What to do >> Filter these records by the string "last", copying each line that holds it.

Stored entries
◆ ◆ ◆
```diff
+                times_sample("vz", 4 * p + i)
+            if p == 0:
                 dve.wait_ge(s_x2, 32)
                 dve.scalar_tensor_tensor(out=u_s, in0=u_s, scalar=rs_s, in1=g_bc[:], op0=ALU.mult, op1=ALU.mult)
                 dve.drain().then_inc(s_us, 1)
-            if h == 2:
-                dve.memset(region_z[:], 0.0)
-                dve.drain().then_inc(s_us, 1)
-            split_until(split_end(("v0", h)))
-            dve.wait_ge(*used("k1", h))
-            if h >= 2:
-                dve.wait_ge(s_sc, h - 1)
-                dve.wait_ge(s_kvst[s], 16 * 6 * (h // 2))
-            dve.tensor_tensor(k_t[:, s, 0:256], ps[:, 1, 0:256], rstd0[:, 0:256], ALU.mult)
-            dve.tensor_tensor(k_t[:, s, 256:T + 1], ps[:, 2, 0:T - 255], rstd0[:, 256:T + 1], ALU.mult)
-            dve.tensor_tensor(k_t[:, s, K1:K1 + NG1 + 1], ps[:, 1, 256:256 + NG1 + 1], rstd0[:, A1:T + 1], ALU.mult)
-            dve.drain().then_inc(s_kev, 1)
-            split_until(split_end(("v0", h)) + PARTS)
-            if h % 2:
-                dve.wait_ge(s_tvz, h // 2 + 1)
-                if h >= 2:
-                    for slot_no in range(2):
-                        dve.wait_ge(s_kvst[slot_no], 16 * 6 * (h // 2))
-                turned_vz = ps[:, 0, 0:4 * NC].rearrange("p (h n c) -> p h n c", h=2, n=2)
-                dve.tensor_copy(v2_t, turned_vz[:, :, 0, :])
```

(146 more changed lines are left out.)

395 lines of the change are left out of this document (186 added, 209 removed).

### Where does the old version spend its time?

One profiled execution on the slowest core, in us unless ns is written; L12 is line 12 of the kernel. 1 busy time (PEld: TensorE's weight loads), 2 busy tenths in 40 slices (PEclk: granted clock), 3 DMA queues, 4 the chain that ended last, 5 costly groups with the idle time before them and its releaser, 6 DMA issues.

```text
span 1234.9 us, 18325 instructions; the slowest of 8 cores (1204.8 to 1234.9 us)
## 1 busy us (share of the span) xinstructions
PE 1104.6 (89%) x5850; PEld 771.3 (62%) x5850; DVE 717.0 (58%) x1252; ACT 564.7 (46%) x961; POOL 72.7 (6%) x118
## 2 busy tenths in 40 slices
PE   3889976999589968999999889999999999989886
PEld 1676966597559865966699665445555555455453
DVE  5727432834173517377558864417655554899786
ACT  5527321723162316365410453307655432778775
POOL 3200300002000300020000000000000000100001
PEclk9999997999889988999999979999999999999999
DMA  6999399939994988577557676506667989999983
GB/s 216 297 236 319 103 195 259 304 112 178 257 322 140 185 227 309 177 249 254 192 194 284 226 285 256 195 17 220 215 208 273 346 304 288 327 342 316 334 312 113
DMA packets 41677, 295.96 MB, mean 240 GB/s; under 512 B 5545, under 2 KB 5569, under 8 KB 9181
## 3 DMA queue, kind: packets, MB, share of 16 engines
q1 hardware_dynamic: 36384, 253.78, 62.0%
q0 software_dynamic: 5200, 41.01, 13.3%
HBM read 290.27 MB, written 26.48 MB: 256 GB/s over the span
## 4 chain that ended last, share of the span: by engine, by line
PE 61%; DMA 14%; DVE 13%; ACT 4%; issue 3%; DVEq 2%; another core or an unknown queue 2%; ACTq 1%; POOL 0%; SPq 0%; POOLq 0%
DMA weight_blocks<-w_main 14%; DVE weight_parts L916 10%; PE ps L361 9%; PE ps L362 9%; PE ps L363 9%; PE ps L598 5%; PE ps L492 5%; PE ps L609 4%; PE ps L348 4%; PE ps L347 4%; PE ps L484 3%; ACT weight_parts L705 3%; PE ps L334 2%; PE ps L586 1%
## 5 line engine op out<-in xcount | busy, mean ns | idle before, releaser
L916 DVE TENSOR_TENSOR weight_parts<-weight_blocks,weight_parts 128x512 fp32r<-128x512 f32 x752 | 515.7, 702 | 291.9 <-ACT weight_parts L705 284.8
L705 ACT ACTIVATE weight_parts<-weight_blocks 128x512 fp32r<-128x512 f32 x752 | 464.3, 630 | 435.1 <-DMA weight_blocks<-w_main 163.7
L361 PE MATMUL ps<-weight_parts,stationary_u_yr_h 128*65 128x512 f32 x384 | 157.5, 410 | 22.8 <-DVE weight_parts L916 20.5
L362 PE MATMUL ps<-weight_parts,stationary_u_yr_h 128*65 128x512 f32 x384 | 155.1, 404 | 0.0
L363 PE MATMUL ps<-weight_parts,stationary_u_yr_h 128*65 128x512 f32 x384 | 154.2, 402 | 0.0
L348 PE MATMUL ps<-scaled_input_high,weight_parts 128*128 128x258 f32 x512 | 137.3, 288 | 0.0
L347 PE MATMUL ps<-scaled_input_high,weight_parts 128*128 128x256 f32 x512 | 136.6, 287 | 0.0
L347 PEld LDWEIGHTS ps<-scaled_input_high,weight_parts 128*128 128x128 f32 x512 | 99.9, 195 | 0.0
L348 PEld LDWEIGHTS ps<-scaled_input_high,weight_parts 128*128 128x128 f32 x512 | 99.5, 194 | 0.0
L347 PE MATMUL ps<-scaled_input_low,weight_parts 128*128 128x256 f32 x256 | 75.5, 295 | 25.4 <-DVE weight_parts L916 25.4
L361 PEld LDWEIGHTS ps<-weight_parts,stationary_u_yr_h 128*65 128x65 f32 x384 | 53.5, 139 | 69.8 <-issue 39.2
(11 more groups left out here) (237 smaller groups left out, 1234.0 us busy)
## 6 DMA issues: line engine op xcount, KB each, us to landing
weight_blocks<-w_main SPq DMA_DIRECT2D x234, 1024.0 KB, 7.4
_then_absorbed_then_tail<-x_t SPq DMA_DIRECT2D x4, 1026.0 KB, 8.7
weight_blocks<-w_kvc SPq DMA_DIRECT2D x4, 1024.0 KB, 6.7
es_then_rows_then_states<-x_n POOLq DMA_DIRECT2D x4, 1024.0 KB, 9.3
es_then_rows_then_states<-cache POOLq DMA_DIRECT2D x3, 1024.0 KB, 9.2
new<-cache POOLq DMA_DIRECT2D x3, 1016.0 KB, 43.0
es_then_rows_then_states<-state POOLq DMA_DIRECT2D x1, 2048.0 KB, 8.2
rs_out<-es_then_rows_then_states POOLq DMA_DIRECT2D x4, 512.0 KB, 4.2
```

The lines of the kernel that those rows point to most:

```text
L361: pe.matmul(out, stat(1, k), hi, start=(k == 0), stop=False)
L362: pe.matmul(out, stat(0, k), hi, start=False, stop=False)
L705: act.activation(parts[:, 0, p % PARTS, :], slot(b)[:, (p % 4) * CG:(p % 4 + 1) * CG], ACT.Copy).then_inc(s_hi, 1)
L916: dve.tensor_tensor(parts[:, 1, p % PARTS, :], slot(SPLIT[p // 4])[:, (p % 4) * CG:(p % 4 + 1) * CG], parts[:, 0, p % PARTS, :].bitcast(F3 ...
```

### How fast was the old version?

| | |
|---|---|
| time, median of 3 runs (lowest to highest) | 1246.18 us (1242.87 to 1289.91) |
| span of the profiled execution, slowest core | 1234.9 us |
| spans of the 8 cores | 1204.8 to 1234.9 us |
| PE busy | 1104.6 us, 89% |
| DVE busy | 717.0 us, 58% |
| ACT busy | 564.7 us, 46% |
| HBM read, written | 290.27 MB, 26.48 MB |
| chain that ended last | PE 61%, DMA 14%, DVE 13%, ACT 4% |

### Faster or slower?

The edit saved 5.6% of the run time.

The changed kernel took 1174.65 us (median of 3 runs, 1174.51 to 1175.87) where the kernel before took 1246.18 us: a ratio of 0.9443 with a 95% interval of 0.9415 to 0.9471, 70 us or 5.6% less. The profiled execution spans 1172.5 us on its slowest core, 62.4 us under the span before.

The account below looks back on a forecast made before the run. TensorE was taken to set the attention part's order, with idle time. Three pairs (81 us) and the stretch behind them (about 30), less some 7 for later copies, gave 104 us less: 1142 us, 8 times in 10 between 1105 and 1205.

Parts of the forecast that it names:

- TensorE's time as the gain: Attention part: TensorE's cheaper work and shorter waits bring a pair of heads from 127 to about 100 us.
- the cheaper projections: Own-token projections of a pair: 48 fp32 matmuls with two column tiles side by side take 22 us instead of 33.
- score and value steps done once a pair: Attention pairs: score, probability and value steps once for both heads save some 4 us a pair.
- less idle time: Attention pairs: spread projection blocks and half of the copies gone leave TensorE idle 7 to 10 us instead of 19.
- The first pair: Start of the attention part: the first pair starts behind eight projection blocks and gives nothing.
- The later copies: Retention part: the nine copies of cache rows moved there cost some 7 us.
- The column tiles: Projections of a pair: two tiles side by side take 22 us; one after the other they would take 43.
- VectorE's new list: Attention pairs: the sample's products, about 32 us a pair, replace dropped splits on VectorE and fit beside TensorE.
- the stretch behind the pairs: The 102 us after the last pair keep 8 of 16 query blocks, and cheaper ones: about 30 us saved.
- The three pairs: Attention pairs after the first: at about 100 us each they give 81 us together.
◆ ◆ ◆
Reply >>
One profiled execution on the slowest core, in us unless ns is written; L12 is line 12 of the kernel. 1 busy time (PEld: TensorE's weight loads), 2 busy tenths in 40 slices (PEclk: granted clock), 3 DMA queues, 4 the chain that ended last, 5 costly groups with the idle time before them and its releaser, 6 DMA issues.
## 4 chain that ended last, share of the span: by engine, by line
| chain that ended last | PE 61%, DMA 14%, DVE 13%, ACT 4% |
- the stretch behind the pairs: The 102 us after the last pair keep 8 of 16 query blocks, and cheaper ones: about 30 us saved.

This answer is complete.